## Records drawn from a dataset
******************************
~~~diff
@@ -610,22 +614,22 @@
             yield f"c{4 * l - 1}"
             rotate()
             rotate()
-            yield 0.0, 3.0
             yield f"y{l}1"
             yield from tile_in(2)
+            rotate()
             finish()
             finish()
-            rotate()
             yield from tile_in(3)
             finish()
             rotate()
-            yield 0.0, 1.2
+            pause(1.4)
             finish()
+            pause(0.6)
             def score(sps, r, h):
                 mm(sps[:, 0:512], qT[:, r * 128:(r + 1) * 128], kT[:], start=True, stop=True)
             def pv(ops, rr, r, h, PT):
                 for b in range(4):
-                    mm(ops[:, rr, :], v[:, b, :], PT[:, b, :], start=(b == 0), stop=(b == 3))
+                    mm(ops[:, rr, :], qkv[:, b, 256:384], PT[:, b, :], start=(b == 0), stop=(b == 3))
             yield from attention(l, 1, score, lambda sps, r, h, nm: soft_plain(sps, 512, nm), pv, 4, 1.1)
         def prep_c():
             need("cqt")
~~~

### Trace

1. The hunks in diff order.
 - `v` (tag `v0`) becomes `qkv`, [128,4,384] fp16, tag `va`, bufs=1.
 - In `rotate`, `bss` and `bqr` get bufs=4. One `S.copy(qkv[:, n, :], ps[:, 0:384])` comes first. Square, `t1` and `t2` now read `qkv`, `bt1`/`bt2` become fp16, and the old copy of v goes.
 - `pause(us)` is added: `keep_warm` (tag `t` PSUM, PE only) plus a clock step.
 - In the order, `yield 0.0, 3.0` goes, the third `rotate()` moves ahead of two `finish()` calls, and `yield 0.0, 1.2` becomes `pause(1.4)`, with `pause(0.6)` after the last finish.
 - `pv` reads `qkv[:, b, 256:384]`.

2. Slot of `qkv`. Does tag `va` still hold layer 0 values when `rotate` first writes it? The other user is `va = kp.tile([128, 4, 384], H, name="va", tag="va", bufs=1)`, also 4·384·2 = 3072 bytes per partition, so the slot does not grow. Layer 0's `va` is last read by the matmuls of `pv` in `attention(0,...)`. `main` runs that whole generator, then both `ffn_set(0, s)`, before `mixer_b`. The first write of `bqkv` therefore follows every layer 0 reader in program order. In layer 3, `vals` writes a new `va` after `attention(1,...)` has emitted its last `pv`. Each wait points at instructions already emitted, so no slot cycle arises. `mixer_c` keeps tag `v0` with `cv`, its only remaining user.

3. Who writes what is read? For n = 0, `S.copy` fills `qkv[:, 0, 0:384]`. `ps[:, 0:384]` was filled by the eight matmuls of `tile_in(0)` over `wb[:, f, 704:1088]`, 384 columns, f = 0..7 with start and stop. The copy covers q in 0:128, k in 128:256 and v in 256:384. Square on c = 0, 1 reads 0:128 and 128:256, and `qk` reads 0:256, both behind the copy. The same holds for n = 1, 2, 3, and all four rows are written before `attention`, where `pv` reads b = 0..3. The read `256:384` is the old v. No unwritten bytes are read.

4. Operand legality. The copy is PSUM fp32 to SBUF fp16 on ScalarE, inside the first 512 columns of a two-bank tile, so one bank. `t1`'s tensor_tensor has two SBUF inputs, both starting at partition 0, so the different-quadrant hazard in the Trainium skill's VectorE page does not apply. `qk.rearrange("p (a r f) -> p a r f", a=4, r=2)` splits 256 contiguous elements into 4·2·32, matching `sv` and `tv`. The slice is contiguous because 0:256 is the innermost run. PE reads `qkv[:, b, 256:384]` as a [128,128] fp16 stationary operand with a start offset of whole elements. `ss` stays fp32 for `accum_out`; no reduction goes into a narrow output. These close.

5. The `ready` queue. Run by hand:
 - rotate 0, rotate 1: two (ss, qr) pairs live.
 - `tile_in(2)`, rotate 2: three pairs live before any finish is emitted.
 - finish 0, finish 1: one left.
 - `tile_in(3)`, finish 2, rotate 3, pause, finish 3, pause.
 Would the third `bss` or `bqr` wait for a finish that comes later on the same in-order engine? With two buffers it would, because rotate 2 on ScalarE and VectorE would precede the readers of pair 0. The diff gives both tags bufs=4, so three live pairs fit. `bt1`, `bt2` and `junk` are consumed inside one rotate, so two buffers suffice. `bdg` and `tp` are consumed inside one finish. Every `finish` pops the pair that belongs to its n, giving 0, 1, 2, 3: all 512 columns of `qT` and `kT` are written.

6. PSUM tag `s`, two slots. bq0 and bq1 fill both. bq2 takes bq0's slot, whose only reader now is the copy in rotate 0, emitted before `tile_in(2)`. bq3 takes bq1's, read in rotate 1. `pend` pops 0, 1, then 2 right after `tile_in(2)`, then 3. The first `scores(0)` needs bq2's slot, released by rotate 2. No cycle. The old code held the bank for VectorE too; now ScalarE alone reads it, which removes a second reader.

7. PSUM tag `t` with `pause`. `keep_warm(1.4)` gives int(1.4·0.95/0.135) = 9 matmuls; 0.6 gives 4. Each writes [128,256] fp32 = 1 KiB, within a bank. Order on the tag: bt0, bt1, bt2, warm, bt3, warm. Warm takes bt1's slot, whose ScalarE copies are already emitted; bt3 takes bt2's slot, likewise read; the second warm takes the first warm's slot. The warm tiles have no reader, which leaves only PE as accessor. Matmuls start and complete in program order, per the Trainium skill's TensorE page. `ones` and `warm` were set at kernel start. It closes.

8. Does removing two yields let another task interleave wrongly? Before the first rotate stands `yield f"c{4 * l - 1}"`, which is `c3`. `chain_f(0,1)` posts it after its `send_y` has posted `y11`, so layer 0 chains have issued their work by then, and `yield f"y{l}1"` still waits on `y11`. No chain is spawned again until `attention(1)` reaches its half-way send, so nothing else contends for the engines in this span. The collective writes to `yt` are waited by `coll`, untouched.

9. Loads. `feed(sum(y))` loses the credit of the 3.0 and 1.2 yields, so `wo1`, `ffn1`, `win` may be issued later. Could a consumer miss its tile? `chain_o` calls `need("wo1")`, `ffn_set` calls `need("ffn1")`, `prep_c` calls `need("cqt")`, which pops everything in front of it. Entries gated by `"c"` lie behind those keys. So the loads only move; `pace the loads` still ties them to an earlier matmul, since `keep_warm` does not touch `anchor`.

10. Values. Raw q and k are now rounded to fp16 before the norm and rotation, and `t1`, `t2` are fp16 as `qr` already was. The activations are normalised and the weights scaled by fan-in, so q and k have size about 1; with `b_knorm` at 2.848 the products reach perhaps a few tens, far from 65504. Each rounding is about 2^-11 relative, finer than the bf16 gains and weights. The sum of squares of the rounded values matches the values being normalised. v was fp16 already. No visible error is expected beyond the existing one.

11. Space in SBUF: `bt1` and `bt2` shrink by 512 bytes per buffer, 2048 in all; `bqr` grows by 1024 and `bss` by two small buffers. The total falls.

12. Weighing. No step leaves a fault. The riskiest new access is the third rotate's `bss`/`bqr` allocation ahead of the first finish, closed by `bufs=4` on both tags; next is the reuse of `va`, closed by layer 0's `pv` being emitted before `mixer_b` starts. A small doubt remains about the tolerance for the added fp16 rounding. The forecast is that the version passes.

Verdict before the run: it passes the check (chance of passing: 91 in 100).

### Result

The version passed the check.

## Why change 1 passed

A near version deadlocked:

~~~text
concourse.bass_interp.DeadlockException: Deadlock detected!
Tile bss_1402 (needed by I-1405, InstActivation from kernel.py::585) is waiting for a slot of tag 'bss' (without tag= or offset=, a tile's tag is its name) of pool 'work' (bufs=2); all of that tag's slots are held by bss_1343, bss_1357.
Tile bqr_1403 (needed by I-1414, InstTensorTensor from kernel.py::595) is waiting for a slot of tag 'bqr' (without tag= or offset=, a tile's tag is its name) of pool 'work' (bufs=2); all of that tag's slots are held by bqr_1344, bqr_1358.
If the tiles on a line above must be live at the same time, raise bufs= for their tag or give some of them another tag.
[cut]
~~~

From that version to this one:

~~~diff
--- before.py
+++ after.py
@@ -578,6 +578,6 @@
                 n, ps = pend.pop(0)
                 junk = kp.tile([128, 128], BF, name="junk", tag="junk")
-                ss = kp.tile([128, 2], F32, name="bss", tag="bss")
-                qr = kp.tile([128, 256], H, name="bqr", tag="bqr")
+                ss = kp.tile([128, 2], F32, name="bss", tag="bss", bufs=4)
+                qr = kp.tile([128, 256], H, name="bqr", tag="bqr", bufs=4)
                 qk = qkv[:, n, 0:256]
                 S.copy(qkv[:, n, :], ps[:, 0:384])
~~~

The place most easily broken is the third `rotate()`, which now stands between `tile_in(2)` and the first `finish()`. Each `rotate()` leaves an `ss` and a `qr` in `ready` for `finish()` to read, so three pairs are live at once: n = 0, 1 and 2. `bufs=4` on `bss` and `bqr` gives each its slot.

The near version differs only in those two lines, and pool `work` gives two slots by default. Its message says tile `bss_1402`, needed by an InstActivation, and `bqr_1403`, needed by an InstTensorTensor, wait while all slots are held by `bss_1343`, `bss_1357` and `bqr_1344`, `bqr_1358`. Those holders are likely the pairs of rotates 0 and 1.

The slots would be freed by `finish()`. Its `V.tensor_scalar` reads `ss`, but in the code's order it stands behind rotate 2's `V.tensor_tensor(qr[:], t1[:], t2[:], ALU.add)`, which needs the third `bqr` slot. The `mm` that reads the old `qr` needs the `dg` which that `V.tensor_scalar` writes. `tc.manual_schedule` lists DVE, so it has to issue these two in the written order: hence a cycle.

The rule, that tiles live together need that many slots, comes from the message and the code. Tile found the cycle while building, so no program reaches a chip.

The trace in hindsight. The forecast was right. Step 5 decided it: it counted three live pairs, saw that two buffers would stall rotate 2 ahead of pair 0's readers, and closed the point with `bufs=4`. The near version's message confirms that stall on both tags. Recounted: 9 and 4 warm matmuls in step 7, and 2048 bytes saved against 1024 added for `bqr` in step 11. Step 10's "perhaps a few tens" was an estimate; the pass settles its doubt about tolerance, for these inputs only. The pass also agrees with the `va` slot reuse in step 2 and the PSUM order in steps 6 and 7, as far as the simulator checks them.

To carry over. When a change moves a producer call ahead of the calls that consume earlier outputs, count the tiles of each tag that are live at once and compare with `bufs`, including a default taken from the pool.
******************************
Every line above that includes the word "SBUF" should be listed.

## ANSWER SPACE
4. Operand legality. The copy is PSUM fp32 to SBUF fp16 on ScalarE, inside the first 512 columns of a two-bank tile, so one bank. `t1`'s tensor_tensor has two SBUF inputs, both starting at partition 0, so the different-quadrant hazard in the Trainium skill's VectorE page does not apply. `qk.rearrange("p (a r f) -> p a r f", a=4, r=2)` splits 256 contiguous elements into 4·2·32, matching `sv` and `tv`. The slice is contiguous because 0:256 is the innermost run. PE reads `qkv[:, b, 256:384]` as a [128,128] fp16 stationary operand with a start offset of whole elements. `ss` stays fp32 for `accum_out`; no reduction goes into a narrow output. These close.
11. Space in SBUF: `bt1` and `bt2` shrink by 512 bytes per buffer, 2048 in all; `bqr` grows by 1024 and `bss` by two small buffers. The total falls.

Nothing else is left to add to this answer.